#### Required work
Here are the records. Write out exactly the lines between the one holding "Those matmuls also" and the one holding "Tile Dt_4266 (needed", inclusive.
BEGIN
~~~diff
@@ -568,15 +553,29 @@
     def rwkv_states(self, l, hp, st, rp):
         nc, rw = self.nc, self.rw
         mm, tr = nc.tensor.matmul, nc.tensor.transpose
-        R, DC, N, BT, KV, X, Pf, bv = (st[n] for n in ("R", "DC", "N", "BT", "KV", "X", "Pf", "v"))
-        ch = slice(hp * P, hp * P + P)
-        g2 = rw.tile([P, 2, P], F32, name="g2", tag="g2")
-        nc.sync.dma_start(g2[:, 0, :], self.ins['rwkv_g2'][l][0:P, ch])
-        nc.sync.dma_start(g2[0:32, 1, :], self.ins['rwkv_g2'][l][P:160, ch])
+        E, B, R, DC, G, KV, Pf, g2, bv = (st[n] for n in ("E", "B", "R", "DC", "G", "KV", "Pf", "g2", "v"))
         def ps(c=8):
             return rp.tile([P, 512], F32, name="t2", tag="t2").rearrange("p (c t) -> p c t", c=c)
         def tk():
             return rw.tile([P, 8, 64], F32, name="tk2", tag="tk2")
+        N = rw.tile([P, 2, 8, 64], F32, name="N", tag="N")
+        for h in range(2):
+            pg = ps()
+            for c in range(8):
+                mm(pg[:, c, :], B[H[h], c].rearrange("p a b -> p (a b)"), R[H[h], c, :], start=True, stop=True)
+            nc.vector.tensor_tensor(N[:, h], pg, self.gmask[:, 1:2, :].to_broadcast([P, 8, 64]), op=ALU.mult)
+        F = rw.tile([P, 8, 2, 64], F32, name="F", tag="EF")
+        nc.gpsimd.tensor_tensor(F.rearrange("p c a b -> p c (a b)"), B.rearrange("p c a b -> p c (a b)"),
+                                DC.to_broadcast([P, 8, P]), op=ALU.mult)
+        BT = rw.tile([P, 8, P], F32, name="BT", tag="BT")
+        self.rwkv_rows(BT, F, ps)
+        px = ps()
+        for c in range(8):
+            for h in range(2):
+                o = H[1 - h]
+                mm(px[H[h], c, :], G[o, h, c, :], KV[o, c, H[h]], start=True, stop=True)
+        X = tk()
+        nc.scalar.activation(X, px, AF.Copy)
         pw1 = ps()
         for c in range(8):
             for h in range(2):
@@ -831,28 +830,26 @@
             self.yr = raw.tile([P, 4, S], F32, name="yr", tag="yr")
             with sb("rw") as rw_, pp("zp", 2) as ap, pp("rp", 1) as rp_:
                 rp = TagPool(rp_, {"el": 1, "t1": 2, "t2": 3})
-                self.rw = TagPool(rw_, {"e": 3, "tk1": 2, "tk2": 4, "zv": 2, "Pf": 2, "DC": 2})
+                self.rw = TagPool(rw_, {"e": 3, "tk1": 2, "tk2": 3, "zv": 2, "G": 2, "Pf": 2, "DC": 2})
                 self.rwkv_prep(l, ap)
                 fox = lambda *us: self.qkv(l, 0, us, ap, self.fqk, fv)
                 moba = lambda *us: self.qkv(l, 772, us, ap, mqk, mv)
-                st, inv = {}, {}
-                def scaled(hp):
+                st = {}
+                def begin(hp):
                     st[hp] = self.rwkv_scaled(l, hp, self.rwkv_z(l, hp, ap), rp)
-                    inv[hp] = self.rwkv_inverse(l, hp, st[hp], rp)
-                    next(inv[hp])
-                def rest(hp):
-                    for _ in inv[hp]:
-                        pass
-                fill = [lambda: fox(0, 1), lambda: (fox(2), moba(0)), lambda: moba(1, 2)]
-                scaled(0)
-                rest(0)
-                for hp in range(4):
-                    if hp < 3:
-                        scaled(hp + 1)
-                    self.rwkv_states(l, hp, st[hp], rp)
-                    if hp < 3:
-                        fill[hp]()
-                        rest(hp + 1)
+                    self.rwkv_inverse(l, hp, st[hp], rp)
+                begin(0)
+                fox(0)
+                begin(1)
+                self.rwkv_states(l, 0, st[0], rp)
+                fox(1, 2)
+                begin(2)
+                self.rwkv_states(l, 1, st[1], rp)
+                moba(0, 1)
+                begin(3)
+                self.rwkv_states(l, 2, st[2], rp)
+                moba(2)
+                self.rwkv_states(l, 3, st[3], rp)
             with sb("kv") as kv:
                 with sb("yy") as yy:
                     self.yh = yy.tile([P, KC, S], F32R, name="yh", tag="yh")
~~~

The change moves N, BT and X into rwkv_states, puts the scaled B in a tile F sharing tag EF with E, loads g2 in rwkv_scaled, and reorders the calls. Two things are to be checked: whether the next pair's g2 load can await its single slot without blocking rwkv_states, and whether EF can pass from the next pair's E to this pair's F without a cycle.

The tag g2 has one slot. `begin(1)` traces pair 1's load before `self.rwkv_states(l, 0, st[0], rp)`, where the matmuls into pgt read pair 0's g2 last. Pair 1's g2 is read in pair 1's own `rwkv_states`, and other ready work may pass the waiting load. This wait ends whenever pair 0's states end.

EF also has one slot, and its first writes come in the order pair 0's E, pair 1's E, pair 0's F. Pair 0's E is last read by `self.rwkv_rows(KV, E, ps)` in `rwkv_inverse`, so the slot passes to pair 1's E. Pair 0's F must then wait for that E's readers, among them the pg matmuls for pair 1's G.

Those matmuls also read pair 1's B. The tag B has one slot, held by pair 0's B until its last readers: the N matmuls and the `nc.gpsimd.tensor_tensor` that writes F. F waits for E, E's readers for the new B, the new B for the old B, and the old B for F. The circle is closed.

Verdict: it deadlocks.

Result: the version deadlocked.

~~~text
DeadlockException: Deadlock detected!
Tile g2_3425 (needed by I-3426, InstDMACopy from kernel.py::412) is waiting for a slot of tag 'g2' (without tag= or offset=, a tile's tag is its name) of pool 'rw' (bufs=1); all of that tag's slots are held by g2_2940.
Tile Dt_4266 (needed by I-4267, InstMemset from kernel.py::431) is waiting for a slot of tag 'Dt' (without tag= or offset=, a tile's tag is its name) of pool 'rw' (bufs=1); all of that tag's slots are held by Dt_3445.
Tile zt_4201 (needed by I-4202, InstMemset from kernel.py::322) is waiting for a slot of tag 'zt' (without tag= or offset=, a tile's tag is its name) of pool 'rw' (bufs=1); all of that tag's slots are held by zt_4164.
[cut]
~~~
END
BEGIN
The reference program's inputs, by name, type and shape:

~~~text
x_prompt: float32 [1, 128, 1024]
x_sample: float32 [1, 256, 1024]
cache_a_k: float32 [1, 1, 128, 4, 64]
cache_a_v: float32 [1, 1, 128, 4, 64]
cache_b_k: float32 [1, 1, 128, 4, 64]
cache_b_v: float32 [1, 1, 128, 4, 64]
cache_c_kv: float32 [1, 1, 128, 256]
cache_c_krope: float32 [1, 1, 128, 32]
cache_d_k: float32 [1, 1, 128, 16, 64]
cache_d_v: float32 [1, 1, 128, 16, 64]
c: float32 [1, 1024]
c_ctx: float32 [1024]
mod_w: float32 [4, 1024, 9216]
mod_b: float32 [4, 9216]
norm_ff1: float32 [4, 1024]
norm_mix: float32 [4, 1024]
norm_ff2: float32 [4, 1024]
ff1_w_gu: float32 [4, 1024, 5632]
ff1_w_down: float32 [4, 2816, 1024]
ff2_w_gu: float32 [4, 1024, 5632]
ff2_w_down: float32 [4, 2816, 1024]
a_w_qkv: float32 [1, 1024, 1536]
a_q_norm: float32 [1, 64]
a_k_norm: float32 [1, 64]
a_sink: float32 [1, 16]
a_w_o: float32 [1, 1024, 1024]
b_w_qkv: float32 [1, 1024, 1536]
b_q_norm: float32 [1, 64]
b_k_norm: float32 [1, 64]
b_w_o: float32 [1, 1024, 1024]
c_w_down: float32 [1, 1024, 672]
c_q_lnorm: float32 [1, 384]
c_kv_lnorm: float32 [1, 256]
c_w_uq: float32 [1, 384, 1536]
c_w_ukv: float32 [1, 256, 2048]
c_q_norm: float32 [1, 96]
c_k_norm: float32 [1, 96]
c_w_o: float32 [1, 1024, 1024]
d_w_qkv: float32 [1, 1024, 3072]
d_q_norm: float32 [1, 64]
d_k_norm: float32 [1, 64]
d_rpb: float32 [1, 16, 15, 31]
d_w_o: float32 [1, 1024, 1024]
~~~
END
#### Exercise response
Those matmuls also read pair 1's B. The tag B has one slot, held by pair 0's B until its last readers: the N matmuls and the `nc.gpsimd.tensor_tensor` that writes F. F waits for E, E's readers for the new B, the new B for the old B, and the old B for F. The circle is closed.

Verdict: it deadlocks.

Result: the version deadlocked.

~~~text
DeadlockException: Deadlock detected!
Tile g2_3425 (needed by I-3426, InstDMACopy from kernel.py::412) is waiting for a slot of tag 'g2' (without tag= or offset=, a tile's tag is its name) of pool 'rw' (bufs=1); all of that tag's slots are held by g2_2940.
Tile Dt_4266 (needed by I-4267, InstMemset from kernel.py::431) is waiting for a slot of tag 'Dt' (without tag= or offset=, a tile's tag is its name) of pool 'rw' (bufs=1); all of that tag's slots are held by Dt_3445.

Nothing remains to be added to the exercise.